— REQUIRED ACTION —
Check each line of the data for "block", then give the number of lines that have it, without any other words.

SUPPLIED ENTRIES section start

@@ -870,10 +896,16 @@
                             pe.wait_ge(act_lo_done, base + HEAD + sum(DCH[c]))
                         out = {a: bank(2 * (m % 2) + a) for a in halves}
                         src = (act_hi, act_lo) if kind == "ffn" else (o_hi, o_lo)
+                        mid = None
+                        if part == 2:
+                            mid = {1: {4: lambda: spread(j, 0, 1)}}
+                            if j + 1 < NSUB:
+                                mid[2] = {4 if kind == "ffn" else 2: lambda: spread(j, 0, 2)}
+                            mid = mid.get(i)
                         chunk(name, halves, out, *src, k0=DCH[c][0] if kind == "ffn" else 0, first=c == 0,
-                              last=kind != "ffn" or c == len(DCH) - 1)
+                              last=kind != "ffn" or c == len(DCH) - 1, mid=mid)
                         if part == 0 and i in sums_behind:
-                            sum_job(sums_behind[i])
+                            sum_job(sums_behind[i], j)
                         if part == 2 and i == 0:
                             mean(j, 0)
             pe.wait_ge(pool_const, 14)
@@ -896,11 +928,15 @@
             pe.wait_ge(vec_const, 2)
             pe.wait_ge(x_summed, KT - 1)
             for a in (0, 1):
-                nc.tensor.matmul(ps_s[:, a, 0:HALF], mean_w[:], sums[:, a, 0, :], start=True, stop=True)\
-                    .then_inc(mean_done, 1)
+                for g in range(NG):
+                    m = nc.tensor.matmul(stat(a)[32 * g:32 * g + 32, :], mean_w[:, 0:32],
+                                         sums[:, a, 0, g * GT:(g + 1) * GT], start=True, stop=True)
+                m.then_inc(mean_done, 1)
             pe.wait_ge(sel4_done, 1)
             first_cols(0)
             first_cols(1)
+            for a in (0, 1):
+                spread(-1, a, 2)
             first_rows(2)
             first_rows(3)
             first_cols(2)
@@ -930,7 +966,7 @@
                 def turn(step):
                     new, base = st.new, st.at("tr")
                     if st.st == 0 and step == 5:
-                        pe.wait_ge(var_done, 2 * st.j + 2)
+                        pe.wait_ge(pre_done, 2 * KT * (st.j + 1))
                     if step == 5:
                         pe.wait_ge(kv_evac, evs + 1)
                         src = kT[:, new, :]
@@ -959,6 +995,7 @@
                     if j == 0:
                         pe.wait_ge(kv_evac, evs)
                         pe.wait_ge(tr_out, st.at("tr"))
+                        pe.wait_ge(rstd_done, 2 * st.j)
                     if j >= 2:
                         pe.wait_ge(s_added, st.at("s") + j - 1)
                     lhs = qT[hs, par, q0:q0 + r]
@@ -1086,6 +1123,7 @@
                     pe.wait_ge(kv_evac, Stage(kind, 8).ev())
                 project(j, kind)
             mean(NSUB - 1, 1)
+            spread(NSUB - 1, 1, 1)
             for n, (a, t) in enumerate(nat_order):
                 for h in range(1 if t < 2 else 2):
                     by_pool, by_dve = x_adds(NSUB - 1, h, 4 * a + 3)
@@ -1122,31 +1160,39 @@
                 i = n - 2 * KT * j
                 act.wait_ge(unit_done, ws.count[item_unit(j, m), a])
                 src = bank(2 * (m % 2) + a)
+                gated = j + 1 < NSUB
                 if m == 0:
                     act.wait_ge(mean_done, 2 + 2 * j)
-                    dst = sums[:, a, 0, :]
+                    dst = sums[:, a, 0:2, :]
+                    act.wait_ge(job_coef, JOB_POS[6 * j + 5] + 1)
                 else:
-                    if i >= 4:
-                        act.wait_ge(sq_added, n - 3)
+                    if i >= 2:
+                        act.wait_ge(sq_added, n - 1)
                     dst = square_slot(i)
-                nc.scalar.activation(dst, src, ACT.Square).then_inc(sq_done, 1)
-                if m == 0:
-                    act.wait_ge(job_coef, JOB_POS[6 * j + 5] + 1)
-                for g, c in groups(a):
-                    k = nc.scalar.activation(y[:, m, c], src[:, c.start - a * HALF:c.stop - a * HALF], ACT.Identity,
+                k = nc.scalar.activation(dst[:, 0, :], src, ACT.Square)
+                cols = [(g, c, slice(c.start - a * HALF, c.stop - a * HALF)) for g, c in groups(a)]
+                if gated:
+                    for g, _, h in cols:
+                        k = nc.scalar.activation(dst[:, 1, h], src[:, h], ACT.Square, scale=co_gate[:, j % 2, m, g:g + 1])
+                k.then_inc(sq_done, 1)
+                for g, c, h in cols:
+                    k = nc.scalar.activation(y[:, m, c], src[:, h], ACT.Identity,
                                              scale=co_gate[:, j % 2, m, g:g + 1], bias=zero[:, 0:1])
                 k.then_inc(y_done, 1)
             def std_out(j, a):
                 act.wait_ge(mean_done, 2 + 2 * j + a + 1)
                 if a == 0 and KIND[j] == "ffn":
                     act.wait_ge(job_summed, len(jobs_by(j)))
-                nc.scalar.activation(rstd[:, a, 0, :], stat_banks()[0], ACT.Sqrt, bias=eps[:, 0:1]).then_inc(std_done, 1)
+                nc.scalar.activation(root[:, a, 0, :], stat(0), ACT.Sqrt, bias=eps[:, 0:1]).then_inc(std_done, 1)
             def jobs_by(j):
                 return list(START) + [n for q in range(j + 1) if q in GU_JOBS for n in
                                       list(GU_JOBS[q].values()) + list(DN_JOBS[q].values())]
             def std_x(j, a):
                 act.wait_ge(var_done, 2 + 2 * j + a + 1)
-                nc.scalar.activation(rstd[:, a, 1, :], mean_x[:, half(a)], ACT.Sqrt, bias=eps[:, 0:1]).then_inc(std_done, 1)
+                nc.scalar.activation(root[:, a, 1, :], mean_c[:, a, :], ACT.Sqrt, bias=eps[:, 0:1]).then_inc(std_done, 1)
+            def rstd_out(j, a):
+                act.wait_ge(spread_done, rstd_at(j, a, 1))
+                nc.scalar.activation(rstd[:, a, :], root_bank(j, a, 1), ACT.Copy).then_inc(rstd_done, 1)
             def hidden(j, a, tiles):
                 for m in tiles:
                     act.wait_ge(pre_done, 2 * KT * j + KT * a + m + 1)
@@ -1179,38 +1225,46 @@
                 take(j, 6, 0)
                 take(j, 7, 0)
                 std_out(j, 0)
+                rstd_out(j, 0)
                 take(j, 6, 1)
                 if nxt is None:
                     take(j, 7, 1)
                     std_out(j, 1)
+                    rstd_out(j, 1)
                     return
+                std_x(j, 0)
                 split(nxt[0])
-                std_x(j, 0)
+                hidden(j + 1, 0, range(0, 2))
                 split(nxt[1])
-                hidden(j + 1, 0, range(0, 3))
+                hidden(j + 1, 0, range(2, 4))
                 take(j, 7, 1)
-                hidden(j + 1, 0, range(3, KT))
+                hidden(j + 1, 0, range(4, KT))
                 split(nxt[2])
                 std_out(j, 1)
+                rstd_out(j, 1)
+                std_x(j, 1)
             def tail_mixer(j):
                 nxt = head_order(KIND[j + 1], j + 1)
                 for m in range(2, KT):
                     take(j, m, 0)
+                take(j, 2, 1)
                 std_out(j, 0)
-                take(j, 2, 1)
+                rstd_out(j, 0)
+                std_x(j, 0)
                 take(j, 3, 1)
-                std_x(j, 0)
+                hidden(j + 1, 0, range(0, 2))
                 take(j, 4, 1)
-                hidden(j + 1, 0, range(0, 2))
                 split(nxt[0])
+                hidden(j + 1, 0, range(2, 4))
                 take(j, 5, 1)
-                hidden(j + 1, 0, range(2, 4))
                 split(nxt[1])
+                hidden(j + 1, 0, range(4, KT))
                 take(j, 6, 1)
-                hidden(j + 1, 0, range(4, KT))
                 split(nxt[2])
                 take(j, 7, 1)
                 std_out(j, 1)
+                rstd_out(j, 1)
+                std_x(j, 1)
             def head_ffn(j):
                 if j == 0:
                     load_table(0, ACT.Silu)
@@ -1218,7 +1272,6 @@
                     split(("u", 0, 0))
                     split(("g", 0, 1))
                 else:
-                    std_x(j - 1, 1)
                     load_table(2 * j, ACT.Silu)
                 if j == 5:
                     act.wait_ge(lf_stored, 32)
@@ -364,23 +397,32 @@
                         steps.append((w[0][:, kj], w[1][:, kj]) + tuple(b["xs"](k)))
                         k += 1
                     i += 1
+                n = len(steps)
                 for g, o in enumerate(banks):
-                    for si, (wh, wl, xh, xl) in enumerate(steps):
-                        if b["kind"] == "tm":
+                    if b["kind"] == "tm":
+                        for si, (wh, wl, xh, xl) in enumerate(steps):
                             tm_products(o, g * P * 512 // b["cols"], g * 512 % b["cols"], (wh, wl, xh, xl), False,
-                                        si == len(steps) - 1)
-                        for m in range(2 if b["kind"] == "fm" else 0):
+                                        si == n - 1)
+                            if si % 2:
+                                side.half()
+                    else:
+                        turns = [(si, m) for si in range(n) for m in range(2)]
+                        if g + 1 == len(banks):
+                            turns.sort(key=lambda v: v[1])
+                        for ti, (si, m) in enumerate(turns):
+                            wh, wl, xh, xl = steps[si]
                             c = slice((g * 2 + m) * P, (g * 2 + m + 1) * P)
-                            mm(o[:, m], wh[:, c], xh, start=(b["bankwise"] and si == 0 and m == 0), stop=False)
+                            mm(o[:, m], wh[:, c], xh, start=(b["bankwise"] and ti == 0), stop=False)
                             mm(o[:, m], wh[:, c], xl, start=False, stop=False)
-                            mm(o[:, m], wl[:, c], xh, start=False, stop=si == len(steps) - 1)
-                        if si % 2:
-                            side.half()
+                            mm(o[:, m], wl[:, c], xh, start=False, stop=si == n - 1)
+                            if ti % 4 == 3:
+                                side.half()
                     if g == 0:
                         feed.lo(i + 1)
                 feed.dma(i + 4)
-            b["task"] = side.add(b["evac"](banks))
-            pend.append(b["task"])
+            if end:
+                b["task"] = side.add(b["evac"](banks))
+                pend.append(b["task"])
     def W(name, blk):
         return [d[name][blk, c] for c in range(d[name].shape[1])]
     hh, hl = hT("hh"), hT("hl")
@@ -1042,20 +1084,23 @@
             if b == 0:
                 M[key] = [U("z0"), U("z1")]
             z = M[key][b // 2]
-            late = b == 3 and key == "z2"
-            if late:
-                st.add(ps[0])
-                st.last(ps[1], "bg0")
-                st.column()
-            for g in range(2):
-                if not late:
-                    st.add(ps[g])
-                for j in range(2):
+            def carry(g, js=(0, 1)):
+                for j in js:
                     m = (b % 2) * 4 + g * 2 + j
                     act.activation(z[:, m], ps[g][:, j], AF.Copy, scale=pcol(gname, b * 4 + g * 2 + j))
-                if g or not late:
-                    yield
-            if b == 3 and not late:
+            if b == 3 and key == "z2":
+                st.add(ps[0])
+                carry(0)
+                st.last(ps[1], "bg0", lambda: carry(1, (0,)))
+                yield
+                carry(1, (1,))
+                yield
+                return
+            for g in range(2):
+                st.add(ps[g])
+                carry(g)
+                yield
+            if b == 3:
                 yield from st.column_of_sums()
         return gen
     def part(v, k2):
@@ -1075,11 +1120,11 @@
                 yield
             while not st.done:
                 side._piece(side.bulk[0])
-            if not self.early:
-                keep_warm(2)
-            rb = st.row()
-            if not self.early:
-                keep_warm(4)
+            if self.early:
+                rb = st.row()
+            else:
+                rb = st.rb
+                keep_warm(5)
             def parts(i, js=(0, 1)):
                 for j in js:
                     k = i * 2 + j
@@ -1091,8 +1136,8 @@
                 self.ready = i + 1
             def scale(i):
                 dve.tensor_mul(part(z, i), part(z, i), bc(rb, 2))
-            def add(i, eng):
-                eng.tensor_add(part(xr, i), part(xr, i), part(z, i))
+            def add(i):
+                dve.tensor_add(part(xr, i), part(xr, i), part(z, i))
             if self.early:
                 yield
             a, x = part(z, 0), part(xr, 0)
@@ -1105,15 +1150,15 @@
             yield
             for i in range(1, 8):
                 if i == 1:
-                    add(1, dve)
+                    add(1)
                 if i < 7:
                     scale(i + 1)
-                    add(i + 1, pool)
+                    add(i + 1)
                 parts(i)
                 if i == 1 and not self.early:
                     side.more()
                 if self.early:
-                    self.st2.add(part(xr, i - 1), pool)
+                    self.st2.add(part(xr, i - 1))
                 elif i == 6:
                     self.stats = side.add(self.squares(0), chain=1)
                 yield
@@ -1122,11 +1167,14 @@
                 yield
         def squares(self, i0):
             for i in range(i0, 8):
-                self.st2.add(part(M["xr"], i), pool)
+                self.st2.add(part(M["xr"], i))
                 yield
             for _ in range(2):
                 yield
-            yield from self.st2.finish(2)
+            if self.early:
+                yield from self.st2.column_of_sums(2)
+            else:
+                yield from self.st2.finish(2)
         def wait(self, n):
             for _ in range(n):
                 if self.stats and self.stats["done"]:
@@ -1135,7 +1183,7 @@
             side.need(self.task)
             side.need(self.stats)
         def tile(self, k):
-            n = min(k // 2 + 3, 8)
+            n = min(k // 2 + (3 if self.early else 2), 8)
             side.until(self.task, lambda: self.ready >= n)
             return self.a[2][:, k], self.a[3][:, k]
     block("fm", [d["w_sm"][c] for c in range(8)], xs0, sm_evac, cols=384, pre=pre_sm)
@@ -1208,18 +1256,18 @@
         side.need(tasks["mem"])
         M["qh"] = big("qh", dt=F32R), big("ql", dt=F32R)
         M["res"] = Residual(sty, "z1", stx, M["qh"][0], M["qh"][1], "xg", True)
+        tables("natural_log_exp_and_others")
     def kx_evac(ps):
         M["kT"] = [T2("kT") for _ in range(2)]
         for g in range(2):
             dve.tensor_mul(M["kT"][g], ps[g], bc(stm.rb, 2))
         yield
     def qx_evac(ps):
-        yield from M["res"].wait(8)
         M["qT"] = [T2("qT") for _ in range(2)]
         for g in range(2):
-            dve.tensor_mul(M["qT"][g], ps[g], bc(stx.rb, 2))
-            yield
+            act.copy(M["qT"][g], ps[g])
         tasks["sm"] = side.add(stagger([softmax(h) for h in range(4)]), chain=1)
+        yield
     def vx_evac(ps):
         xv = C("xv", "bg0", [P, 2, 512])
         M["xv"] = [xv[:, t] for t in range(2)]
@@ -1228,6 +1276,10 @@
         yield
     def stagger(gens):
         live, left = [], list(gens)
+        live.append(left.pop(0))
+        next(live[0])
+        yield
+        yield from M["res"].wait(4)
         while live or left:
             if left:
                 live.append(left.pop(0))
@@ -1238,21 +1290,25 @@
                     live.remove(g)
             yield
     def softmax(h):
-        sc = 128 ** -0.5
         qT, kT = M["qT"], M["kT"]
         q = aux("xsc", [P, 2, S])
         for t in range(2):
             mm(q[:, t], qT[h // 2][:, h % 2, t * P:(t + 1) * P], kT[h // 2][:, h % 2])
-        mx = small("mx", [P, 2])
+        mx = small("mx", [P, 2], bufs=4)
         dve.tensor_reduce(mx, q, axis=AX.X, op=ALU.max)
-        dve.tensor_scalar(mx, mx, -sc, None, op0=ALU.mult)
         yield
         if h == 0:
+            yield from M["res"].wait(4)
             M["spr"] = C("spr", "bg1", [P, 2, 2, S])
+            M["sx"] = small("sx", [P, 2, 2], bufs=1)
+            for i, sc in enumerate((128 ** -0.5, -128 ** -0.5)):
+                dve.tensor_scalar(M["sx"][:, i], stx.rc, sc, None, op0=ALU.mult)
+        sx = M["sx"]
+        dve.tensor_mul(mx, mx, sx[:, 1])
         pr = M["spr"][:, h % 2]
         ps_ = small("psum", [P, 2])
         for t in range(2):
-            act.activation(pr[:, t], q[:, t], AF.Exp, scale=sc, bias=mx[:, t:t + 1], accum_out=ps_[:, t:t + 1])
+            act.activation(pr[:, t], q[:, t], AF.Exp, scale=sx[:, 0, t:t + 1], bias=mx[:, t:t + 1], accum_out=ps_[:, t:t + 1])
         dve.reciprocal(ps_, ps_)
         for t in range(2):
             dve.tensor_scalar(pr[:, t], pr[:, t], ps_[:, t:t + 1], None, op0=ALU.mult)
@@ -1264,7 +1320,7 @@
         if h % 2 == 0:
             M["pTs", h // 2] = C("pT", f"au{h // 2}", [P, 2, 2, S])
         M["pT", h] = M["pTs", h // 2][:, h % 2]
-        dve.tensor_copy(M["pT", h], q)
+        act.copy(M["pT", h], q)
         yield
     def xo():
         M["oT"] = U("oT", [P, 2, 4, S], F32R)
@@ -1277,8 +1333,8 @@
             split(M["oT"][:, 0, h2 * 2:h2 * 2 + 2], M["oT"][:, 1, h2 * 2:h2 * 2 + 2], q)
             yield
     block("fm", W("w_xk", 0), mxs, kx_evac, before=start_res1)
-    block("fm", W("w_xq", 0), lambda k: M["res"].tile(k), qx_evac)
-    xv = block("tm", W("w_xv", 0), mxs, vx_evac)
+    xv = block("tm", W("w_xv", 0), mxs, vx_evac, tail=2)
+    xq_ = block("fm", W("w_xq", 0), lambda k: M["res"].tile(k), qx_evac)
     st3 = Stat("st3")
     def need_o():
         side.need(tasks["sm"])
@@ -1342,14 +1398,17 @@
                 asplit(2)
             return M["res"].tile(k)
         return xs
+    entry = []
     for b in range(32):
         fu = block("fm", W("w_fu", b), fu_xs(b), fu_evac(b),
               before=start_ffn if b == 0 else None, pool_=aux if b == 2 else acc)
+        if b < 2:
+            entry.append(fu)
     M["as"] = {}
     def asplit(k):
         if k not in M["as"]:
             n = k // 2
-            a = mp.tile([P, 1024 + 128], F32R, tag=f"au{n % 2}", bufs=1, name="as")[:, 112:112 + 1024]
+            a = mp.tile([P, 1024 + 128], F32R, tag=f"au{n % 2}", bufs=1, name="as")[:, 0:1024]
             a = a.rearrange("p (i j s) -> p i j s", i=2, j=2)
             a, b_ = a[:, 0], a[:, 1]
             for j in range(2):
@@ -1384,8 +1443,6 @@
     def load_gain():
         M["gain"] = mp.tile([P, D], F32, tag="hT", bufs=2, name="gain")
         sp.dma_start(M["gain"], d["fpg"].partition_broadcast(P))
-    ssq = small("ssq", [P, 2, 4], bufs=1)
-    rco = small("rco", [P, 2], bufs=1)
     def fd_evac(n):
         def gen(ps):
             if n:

SUPPLIED ENTRIES section end

— REPLY TO THE EXERCISE —
7